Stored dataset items

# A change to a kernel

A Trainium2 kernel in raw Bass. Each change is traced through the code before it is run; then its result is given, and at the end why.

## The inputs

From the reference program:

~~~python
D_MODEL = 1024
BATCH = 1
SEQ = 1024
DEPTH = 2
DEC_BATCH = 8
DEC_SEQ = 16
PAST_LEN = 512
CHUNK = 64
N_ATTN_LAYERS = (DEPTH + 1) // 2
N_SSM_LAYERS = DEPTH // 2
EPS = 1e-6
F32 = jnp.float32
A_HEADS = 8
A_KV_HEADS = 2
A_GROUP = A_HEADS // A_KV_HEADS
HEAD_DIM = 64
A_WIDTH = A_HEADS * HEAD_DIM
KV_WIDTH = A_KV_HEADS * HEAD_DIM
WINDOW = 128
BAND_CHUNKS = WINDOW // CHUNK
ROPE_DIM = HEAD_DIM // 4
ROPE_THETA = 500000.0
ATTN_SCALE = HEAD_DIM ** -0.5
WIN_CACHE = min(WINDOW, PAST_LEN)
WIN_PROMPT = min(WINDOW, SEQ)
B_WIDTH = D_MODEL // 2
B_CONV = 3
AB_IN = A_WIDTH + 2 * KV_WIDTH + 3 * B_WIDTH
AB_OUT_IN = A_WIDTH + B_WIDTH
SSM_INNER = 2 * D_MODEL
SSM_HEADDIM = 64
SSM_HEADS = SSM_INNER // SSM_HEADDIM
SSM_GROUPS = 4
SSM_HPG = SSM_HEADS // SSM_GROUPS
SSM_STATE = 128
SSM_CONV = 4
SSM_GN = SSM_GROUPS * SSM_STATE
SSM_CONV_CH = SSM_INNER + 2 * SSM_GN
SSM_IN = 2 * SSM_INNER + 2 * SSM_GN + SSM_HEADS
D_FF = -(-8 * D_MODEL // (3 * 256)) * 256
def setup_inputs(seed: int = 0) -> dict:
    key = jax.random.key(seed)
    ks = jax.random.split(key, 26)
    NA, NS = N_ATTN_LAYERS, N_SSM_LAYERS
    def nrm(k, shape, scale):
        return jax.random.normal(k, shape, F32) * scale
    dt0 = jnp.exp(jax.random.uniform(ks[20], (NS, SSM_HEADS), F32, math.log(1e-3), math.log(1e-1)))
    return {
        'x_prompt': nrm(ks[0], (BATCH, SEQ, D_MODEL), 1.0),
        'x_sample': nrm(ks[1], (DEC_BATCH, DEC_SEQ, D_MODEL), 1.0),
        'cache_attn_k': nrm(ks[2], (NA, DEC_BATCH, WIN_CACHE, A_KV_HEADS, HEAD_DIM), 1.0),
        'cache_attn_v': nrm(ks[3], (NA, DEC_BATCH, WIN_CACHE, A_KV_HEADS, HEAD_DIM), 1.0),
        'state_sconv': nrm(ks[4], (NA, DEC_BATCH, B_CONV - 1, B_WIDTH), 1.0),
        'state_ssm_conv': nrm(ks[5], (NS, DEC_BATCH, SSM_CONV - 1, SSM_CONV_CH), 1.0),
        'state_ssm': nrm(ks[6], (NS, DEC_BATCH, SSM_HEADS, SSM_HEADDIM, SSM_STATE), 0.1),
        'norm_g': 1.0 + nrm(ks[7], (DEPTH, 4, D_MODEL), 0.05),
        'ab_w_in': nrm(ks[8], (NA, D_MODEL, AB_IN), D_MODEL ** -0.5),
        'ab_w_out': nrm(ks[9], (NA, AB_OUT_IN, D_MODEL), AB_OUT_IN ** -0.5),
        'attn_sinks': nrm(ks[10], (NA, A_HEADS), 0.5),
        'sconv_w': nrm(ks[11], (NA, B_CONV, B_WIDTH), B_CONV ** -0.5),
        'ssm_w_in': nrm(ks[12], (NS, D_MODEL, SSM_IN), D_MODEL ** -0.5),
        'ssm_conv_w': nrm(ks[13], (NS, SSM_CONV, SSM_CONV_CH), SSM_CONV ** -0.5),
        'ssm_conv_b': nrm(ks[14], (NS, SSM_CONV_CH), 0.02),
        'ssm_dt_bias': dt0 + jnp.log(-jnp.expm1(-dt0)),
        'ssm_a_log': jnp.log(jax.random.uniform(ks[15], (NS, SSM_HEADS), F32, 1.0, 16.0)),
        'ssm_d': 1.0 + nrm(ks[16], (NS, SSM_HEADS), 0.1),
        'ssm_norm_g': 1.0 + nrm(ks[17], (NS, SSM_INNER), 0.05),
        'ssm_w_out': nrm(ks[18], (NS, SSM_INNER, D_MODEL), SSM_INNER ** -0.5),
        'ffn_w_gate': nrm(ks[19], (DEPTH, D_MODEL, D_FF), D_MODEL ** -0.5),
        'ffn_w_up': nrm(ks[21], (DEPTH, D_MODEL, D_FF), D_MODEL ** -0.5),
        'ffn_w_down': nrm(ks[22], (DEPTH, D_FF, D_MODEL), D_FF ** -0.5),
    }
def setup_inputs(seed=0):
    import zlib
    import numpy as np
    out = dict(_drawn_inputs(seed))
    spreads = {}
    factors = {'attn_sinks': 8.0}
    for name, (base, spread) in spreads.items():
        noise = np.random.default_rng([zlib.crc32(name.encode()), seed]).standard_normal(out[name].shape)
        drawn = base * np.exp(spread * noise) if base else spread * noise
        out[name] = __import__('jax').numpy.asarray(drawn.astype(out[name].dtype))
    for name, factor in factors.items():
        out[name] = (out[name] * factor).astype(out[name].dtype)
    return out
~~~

**Required work:** The word "factors" occurs on some lines of the data. Give the number of those lines only.

**Solution:** 2